* [Task requirements] Wherever "dict" appears in the records below, copy the line that holds it.

(Entries taken from a collection)
=== Begin Enclosure ===

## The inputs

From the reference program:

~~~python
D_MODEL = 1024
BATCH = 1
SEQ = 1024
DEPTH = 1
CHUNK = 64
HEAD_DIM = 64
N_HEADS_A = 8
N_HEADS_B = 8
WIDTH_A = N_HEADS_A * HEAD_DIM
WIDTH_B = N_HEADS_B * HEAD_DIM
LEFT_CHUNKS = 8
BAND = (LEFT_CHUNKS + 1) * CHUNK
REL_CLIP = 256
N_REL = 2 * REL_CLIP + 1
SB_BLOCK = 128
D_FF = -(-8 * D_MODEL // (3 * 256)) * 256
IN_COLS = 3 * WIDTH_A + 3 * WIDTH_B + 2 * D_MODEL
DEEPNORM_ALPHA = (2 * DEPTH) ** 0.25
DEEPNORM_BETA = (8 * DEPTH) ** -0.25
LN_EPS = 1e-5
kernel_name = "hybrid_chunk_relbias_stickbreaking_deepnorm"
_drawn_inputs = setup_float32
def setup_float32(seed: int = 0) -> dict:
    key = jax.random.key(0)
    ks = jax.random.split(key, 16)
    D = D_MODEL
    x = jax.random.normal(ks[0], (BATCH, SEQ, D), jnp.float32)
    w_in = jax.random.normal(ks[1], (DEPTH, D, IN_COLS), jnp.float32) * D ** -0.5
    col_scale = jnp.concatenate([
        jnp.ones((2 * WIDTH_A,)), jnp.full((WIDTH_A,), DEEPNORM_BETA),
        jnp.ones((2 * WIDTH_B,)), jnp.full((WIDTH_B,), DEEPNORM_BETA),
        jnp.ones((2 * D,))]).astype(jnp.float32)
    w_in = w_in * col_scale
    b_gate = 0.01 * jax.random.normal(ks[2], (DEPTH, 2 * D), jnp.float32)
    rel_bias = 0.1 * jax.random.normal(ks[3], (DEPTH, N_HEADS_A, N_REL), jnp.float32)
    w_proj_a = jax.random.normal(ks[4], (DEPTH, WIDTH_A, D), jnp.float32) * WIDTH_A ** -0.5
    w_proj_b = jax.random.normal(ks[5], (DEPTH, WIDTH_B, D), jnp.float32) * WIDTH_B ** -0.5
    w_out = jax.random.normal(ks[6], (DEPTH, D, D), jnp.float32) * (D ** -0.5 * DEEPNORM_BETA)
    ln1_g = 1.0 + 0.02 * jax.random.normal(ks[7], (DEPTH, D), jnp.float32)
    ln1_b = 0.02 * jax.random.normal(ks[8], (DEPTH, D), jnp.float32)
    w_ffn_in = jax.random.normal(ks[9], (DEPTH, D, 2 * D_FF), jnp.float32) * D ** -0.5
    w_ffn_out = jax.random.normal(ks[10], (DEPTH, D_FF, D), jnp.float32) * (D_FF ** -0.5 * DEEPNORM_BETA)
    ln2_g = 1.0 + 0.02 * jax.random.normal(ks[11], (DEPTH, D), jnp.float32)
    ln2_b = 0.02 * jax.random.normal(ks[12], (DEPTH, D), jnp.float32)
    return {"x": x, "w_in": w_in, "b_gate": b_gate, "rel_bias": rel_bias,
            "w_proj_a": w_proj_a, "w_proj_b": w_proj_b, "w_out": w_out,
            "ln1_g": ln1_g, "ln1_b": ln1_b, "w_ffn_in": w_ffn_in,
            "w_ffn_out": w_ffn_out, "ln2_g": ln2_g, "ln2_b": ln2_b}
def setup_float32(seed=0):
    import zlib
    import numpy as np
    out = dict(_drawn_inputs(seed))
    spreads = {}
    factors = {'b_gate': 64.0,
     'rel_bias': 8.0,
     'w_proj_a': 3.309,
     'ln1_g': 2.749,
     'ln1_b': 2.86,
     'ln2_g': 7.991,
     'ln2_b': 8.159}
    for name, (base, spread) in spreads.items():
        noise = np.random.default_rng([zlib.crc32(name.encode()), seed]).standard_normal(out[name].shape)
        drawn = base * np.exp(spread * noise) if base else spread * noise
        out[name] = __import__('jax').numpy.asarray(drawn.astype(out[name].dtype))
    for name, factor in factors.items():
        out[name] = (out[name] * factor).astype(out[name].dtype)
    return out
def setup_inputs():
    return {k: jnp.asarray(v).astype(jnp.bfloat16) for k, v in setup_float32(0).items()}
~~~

=== End Enclosure ===

* [Solution]
def setup_float32(seed: int = 0) -> dict:
    out = dict(_drawn_inputs(seed))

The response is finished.